Problem statement: Show each line of the entries below in which the word "start" appears.

★ ★ ★ ★

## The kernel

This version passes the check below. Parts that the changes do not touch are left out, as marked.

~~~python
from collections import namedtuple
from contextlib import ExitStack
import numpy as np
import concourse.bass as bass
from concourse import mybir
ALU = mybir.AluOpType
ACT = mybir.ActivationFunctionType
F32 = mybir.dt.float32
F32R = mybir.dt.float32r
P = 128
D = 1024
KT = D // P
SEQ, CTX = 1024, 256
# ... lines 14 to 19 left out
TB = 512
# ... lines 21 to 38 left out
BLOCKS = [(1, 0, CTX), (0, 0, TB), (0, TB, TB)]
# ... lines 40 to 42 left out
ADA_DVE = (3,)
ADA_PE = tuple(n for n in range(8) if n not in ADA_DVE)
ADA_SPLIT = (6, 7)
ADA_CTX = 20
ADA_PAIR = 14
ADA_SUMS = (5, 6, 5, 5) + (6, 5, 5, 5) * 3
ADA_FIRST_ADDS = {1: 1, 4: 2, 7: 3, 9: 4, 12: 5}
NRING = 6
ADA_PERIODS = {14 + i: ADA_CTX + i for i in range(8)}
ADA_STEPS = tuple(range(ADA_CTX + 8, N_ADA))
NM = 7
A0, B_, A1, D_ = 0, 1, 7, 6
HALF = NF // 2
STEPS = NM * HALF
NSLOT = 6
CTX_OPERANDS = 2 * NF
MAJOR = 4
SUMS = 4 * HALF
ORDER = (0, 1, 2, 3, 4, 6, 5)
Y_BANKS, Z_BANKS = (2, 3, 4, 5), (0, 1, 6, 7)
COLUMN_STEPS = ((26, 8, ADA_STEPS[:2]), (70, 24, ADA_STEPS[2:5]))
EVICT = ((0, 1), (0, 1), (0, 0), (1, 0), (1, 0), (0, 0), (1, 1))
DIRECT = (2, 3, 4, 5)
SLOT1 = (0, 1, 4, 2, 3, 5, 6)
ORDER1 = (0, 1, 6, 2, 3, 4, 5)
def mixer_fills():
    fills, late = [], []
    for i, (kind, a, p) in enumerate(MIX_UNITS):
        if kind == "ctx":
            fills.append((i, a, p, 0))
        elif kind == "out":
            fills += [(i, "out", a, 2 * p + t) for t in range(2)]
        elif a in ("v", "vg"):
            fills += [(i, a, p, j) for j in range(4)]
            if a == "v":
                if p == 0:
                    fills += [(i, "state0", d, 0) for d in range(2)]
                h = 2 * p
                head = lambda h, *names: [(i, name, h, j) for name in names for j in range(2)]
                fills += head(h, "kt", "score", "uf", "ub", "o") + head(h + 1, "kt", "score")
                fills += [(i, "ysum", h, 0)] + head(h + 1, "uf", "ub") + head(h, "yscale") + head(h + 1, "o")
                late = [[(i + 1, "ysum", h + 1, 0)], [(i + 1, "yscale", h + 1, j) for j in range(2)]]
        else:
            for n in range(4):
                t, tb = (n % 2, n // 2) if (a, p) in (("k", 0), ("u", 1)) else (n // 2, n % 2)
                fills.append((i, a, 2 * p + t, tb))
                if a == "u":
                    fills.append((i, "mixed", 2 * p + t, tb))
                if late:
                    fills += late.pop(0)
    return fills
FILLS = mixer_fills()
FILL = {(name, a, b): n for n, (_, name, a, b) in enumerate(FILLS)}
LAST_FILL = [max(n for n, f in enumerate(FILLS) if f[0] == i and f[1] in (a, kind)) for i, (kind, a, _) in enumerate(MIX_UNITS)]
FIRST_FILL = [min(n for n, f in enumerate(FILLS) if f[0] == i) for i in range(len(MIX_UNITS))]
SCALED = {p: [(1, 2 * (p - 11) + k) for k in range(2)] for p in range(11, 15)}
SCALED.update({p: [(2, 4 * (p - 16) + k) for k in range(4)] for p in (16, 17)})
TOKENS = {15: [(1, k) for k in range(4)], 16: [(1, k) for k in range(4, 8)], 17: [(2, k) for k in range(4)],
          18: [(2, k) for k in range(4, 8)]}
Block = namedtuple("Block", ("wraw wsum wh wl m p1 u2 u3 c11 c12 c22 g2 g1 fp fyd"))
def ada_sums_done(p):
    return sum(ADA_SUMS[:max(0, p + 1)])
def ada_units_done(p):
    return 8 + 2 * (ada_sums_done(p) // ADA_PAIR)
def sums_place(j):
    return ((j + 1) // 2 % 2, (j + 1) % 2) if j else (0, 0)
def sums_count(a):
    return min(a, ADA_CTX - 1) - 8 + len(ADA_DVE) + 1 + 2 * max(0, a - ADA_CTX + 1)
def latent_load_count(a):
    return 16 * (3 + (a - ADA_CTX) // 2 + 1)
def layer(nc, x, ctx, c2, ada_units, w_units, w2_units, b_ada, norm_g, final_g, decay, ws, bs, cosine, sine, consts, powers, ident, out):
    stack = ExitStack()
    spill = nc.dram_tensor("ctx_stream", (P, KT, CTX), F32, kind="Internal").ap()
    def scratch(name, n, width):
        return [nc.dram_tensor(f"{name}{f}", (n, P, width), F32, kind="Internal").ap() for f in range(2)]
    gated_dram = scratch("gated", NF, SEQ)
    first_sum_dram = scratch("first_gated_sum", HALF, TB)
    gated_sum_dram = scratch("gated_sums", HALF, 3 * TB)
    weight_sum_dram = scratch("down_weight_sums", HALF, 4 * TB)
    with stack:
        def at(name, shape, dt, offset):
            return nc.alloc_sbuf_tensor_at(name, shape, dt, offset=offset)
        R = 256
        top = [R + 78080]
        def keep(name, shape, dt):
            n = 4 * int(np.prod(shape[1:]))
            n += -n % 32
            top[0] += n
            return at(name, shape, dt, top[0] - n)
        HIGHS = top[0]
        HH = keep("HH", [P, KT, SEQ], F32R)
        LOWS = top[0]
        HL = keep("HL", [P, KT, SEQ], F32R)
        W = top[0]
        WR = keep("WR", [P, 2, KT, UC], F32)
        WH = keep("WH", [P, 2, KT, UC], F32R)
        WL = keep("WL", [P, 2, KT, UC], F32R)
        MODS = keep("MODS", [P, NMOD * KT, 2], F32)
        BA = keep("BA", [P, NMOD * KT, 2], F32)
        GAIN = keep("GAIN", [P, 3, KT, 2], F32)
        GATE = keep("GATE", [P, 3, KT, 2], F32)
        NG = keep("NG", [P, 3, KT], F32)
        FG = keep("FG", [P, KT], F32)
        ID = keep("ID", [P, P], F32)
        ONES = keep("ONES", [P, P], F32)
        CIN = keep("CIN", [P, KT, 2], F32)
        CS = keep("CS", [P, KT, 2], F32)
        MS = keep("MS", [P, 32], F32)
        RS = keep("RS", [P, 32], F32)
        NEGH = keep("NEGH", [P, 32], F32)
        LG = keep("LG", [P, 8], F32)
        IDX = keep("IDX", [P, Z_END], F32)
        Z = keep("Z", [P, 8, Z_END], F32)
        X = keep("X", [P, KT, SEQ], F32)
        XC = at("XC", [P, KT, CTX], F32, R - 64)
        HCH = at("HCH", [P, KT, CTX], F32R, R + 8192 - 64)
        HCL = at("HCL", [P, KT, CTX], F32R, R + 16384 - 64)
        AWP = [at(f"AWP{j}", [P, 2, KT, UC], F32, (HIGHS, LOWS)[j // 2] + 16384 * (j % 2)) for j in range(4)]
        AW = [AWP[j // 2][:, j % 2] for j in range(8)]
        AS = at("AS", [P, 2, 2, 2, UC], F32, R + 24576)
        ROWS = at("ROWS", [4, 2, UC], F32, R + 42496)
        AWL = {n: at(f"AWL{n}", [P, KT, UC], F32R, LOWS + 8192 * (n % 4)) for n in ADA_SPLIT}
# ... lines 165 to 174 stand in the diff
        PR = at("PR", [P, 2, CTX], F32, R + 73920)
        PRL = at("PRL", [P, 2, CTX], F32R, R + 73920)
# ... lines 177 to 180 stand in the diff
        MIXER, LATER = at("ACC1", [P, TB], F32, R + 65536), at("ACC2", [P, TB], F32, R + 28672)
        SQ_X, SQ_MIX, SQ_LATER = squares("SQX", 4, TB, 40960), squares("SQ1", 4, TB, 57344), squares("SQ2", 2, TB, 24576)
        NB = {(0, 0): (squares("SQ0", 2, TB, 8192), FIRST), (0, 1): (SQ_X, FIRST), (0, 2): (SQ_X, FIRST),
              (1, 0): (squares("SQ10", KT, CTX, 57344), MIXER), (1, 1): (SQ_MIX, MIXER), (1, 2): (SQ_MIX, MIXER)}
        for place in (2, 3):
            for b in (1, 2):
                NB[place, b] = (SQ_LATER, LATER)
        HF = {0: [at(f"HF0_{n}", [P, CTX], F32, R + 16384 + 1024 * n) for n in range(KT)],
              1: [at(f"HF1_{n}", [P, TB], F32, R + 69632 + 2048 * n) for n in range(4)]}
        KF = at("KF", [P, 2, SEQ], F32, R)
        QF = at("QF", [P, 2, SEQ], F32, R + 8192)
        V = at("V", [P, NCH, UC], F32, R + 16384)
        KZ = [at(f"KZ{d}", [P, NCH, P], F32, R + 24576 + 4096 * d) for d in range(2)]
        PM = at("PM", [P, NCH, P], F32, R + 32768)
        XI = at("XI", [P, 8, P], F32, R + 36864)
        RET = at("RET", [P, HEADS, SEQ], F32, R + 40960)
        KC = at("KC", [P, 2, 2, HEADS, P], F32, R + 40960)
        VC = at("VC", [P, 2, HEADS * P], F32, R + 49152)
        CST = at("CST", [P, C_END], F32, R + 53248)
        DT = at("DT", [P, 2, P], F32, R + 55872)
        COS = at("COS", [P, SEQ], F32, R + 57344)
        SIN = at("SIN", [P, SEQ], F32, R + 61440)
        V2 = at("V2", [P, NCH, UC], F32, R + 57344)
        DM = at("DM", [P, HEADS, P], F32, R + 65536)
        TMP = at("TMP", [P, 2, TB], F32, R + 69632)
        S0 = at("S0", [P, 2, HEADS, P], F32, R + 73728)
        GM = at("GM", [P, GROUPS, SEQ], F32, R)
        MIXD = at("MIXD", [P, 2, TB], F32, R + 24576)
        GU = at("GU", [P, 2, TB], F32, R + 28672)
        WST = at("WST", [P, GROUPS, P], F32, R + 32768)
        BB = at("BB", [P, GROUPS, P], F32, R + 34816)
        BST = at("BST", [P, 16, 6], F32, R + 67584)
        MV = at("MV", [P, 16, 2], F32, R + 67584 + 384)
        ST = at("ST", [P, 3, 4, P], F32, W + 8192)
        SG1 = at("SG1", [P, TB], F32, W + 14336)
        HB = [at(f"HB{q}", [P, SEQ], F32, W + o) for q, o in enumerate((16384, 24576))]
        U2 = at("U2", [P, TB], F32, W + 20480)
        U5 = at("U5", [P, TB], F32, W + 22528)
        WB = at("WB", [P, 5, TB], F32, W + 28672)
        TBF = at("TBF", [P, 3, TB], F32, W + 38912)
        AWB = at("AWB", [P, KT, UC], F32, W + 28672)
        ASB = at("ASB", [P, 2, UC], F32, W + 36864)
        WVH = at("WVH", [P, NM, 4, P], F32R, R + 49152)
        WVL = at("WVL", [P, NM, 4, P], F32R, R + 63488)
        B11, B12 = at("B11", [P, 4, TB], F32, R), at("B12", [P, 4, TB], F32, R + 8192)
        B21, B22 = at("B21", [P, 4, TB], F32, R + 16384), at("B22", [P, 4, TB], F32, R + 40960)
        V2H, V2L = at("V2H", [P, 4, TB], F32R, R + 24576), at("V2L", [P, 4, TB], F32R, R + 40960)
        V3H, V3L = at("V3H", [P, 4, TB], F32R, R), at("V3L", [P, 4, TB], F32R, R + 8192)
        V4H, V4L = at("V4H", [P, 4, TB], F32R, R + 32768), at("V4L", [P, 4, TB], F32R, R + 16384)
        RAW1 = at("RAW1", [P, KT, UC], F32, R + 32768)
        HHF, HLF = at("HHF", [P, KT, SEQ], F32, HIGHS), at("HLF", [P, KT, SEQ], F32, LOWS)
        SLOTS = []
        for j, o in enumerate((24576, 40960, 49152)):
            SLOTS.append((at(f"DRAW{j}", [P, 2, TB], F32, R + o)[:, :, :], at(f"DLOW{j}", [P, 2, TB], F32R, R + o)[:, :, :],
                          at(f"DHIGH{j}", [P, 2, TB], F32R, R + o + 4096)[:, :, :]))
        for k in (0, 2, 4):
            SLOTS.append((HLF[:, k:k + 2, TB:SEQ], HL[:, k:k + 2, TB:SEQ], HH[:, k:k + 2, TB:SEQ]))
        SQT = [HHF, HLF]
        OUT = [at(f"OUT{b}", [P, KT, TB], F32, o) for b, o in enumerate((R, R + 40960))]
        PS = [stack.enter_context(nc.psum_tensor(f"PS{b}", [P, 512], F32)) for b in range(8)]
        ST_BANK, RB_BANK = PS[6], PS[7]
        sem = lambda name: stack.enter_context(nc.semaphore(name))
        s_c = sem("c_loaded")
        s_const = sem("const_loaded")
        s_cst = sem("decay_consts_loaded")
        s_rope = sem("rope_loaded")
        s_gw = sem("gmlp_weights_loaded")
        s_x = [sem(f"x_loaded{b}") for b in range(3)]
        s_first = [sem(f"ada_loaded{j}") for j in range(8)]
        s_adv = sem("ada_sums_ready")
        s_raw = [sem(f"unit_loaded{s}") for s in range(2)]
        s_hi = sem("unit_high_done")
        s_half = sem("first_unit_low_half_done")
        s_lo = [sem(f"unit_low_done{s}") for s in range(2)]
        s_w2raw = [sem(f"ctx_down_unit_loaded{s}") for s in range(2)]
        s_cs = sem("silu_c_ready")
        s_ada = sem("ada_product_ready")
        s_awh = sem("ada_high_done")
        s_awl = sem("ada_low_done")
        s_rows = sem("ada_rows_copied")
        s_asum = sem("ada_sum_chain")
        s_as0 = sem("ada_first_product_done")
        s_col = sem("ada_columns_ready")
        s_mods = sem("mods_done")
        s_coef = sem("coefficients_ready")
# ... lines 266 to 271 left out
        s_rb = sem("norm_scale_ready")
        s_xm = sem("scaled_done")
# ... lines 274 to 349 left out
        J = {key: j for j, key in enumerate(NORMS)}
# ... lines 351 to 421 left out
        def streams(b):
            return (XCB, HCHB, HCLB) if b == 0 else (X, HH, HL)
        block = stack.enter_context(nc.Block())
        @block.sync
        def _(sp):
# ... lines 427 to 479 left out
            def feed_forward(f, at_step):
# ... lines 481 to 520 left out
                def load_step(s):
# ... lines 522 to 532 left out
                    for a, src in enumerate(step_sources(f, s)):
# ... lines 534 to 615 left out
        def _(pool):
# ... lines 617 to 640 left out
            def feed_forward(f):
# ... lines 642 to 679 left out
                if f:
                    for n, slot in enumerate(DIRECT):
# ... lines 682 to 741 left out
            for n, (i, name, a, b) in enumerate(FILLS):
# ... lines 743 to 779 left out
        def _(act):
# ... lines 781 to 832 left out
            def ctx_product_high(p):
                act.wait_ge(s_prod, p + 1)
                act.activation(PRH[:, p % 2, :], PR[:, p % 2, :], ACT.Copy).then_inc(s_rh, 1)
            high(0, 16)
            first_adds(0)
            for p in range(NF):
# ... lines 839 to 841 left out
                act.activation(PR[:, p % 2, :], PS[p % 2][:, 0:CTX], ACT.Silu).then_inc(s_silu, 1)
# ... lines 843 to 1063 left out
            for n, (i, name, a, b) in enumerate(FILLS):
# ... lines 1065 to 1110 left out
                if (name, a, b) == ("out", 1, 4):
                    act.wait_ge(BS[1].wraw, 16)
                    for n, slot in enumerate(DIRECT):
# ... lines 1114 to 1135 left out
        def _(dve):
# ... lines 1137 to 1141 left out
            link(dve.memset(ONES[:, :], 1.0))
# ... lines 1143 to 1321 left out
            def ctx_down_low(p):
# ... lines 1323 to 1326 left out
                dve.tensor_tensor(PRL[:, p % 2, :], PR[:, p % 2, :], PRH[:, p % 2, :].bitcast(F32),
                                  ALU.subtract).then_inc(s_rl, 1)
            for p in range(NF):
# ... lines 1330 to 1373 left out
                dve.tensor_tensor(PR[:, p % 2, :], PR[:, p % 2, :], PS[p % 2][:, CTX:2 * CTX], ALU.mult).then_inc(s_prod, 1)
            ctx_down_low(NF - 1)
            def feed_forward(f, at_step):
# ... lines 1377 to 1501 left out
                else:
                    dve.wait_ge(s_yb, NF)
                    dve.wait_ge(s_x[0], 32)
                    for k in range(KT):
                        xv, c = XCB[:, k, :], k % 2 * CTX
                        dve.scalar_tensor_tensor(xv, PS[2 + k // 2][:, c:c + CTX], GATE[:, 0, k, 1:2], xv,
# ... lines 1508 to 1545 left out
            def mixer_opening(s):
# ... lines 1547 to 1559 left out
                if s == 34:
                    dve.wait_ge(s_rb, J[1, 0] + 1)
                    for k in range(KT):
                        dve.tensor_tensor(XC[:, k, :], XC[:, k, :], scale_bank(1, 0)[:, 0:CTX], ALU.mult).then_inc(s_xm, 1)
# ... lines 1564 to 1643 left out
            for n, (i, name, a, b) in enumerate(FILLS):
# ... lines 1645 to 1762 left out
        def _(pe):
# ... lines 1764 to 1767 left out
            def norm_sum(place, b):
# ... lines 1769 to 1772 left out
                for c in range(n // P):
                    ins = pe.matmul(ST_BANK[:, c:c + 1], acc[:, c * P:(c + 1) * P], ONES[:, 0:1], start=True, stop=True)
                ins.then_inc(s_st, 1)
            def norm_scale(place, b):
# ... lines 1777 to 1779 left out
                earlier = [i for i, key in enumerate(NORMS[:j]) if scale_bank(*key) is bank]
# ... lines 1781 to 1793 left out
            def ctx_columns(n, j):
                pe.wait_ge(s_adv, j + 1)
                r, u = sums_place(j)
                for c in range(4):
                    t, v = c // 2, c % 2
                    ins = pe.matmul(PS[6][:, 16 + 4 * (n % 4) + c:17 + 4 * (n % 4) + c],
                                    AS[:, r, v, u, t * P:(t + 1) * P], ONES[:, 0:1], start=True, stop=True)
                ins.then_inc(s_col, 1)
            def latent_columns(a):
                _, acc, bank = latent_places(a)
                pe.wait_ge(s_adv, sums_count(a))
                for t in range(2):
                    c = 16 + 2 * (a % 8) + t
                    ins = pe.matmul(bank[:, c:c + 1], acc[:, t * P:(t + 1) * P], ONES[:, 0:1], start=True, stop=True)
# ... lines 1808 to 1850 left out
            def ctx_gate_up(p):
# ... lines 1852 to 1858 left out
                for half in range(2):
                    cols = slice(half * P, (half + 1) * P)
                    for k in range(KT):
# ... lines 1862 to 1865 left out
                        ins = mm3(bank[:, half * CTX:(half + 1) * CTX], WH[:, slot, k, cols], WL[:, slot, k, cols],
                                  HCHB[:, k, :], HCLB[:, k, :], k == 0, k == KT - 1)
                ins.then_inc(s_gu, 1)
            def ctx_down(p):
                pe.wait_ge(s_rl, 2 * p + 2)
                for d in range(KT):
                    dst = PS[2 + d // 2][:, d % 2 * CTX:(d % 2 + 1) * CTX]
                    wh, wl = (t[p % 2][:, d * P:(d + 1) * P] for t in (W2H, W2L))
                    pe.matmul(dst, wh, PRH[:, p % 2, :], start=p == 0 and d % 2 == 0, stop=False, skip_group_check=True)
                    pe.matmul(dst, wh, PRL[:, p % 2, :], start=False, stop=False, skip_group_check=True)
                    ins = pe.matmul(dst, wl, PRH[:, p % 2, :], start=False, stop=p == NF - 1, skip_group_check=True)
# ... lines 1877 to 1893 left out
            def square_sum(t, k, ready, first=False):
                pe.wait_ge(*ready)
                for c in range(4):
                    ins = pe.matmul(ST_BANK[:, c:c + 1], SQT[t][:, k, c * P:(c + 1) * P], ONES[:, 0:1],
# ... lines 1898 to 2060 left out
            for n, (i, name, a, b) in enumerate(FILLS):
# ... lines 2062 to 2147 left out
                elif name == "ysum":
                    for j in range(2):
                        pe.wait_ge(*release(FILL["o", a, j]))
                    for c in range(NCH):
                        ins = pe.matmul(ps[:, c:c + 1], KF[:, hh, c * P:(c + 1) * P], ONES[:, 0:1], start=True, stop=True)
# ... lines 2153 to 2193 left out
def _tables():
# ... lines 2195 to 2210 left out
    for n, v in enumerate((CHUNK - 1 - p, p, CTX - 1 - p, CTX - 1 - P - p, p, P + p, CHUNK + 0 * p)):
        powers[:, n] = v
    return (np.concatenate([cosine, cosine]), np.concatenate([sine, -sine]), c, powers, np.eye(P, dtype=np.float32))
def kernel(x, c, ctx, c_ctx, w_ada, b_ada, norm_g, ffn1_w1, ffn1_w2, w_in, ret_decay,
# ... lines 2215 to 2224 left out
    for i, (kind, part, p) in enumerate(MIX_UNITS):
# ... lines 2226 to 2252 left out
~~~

★ ★ ★ ★

Your solution:
                    ins = pe.matmul(ST_BANK[:, c:c + 1], acc[:, c * P:(c + 1) * P], ONES[:, 0:1], start=True, stop=True)
                                    AS[:, r, v, u, t * P:(t + 1) * P], ONES[:, 0:1], start=True, stop=True)
                    ins = pe.matmul(bank[:, c:c + 1], acc[:, t * P:(t + 1) * P], ONES[:, 0:1], start=True, stop=True)
                    pe.matmul(dst, wh, PRH[:, p % 2, :], start=p == 0 and d % 2 == 0, stop=False, skip_group_check=True)
                    pe.matmul(dst, wh, PRL[:, p % 2, :], start=False, stop=False, skip_group_check=True)
                    ins = pe.matmul(dst, wl, PRH[:, p % 2, :], start=False, stop=p == NF - 1, skip_group_check=True)
                        ins = pe.matmul(ps[:, c:c + 1], KF[:, hh, c * P:(c + 1) * P], ONES[:, 0:1], start=True, stop=True)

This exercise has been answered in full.